[Items from a dataset]
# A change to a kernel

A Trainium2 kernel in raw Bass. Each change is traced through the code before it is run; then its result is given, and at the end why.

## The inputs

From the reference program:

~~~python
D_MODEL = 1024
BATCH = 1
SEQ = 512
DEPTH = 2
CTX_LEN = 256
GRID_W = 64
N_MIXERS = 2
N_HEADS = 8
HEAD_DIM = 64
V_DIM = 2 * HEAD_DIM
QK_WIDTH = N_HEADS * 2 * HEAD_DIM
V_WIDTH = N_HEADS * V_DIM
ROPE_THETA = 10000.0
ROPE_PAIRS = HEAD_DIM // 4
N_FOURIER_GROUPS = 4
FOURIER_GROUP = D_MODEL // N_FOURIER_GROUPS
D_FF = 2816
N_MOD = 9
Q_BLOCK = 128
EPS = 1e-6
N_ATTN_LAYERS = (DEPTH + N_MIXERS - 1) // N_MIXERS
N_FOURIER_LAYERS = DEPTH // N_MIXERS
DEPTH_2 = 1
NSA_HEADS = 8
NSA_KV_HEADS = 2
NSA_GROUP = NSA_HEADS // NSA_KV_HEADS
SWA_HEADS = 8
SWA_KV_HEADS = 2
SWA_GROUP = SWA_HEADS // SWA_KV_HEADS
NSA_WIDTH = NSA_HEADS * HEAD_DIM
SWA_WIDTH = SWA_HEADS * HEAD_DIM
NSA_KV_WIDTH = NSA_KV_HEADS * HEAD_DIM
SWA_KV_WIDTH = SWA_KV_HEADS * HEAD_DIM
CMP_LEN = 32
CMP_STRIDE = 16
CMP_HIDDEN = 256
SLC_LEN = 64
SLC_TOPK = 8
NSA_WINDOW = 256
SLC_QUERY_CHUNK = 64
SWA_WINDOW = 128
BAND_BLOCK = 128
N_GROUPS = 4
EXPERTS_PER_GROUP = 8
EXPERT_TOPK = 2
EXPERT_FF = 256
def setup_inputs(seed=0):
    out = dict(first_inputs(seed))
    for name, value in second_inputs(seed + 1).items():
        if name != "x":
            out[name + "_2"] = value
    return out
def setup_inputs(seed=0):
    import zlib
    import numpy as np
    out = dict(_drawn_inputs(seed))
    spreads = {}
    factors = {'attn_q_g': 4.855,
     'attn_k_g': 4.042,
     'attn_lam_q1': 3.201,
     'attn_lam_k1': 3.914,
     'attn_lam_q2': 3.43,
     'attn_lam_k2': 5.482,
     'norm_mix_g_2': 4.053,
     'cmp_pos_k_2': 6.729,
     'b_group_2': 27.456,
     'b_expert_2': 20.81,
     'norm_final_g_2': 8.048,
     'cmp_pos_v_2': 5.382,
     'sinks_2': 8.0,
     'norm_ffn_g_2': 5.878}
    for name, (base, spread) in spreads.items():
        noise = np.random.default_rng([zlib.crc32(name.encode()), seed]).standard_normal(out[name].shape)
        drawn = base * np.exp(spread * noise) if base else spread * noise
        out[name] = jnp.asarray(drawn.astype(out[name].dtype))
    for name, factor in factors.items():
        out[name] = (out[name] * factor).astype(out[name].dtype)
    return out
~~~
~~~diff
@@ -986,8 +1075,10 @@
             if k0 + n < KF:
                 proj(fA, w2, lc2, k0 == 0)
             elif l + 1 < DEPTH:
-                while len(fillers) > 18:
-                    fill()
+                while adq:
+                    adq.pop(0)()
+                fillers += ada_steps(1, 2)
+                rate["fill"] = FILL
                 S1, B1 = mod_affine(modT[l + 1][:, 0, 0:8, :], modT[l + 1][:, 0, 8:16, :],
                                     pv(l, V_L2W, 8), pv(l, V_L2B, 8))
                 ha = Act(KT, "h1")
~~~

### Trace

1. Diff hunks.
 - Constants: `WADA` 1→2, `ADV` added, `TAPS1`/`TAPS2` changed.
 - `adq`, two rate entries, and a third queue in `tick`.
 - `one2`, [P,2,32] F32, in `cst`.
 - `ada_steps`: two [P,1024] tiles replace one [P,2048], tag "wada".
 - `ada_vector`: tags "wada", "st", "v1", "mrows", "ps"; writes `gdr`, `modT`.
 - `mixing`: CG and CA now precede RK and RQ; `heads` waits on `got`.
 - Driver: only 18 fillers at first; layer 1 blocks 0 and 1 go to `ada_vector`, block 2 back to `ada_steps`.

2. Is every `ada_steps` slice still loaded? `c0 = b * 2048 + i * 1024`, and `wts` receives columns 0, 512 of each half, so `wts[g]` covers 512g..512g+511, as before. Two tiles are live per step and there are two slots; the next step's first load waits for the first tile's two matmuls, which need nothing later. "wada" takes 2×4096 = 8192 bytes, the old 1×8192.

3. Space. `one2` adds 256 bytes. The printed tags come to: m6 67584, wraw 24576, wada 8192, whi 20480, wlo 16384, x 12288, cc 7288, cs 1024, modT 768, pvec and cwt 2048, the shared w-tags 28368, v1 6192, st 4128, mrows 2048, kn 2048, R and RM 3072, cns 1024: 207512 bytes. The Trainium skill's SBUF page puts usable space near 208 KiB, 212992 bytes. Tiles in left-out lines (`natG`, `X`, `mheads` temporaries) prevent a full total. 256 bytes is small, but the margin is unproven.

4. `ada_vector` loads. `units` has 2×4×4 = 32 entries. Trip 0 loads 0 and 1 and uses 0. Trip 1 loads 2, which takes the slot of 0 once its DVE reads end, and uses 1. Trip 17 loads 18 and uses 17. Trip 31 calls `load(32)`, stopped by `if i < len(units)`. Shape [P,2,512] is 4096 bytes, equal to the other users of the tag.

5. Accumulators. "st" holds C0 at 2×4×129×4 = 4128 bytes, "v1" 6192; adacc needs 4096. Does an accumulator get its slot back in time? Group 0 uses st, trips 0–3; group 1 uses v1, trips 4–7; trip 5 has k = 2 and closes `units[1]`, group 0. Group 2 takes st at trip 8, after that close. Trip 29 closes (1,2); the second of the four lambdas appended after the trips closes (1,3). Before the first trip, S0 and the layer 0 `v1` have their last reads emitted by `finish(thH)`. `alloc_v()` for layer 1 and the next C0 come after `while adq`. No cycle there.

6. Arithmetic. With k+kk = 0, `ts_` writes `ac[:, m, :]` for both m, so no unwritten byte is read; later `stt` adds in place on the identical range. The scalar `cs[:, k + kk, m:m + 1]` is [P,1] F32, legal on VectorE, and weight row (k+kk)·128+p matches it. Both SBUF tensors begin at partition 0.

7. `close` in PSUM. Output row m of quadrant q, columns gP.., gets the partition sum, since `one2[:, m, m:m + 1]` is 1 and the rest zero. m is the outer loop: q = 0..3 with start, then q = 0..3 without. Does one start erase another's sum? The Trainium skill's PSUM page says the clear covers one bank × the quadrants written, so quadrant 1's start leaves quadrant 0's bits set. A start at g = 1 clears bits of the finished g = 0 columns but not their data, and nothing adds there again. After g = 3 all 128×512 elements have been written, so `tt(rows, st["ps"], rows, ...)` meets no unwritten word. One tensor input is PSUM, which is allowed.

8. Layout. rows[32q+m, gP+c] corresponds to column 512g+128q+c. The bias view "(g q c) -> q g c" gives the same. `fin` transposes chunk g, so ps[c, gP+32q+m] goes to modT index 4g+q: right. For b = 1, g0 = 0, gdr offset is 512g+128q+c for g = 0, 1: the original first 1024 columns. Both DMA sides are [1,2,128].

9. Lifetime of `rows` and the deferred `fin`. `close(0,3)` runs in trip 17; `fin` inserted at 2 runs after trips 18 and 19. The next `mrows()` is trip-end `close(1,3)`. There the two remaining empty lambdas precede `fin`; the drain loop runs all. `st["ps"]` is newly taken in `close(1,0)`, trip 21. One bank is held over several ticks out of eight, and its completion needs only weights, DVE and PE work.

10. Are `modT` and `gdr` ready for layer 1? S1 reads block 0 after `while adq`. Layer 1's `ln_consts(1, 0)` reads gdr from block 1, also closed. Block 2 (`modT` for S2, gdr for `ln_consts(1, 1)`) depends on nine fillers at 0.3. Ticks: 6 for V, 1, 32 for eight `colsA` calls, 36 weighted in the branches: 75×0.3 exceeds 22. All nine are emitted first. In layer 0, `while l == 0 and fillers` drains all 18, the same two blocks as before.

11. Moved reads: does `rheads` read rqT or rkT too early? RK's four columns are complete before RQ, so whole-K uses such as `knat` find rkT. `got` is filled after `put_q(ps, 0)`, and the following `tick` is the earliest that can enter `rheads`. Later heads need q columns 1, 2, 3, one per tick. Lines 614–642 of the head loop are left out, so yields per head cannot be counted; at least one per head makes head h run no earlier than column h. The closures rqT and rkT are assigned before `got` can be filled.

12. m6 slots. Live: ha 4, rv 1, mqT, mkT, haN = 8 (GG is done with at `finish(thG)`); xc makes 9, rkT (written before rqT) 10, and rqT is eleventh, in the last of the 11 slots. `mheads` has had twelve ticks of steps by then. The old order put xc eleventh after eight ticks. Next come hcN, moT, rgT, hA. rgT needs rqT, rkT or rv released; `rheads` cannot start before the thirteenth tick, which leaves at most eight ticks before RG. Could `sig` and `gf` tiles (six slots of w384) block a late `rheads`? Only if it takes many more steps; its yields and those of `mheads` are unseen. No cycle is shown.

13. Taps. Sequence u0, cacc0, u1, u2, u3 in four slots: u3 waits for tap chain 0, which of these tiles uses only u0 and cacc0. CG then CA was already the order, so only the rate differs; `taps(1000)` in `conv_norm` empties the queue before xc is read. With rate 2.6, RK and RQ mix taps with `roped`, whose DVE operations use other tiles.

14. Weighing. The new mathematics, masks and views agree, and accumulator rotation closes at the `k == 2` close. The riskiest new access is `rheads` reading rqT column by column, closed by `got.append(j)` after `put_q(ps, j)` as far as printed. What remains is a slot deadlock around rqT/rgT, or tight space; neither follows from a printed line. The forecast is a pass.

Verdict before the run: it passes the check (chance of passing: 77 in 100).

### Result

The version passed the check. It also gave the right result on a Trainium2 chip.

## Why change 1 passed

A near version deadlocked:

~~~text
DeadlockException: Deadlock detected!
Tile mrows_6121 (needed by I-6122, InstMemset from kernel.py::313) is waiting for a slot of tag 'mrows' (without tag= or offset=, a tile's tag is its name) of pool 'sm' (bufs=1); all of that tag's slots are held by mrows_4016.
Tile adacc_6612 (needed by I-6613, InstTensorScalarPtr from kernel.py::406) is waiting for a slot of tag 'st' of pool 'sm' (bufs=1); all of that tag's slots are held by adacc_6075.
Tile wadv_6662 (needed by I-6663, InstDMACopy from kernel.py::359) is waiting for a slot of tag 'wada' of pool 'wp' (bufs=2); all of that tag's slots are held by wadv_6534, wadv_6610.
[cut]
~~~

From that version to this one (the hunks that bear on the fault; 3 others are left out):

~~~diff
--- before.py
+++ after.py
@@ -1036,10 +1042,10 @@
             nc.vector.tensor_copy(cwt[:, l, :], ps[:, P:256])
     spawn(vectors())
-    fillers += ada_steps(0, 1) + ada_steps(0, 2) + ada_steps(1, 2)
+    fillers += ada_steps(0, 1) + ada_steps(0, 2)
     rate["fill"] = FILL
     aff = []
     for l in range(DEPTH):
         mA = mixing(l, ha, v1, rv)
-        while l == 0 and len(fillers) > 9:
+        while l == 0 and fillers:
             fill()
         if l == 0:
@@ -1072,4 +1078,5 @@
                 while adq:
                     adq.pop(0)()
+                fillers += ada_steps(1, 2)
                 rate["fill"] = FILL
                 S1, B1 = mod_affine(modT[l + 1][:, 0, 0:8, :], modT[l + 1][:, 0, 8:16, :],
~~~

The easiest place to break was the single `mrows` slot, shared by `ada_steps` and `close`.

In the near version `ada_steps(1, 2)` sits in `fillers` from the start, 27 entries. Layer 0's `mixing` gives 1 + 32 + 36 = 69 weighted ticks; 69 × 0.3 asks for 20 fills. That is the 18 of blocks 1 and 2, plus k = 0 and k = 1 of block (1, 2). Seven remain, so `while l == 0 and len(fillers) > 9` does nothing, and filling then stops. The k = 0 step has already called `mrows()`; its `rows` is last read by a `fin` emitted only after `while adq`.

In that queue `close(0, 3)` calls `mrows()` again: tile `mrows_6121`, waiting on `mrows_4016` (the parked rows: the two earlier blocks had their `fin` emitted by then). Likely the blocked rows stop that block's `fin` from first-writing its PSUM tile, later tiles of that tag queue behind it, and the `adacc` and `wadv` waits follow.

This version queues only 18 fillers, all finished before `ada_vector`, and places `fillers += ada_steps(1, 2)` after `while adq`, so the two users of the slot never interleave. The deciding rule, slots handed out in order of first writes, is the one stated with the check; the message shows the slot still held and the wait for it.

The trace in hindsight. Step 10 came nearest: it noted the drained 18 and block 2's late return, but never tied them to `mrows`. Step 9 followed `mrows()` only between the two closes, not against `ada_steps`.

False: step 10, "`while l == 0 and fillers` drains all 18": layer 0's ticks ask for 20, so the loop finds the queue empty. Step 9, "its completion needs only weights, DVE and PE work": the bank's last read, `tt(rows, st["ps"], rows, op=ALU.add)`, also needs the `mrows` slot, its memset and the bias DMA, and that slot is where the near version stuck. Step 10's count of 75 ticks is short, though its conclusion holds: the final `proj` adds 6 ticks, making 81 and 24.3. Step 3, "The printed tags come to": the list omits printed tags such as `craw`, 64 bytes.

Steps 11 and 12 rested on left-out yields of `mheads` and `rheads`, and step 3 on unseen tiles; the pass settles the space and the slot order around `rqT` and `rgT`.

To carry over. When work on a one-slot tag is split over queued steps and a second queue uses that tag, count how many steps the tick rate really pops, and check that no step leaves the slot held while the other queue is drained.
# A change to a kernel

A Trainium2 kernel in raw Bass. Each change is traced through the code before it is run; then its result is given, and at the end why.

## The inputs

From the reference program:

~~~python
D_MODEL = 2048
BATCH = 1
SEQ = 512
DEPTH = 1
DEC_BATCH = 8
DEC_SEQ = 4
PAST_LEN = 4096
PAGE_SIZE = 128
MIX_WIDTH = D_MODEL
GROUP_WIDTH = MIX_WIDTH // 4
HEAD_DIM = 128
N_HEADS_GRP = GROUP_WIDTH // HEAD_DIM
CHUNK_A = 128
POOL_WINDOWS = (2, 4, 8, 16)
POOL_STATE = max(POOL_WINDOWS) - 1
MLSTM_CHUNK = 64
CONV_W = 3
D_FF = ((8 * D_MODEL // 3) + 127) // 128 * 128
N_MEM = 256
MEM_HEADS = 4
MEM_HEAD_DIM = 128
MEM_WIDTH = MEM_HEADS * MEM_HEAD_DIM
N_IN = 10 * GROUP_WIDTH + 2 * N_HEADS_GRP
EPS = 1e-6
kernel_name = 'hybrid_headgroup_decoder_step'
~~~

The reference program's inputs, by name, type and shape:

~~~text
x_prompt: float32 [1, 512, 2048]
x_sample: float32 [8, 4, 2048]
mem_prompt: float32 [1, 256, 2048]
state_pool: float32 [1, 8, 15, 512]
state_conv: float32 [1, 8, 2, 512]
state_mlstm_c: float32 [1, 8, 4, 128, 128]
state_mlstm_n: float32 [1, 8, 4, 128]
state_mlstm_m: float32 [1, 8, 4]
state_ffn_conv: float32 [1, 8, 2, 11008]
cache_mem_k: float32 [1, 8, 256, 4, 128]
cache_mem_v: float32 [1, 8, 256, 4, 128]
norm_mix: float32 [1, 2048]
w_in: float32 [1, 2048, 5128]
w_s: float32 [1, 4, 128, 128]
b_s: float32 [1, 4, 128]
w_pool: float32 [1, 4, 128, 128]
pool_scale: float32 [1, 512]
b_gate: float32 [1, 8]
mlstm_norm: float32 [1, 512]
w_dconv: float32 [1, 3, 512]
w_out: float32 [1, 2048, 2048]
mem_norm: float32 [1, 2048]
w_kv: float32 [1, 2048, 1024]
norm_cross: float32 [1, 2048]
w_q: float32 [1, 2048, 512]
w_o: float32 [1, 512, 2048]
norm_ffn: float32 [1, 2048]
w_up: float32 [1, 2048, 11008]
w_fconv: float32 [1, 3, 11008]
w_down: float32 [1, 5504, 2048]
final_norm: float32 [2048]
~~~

» What you need to do
Transcribe, exactly and without additions, the lines of the records above, beginning with the line that contains "two [P,1024] tiles" and ending with the line that contains "- Driver: only", both included.

» Final answer
 - `ada_steps`: two [P,1024] tiles replace one [P,2048], tag "wada".
 - `ada_vector`: tags "wada", "st", "v1", "mrows", "ps"; writes `gdr`, `modT`.
 - `mixing`: CG and CA now precede RK and RQ; `heads` waits on `got`.
 - Driver: only 18 fillers at first; layer 1 blocks 0 and 1 go to `ada_vector`, block 2 back to `ada_steps`.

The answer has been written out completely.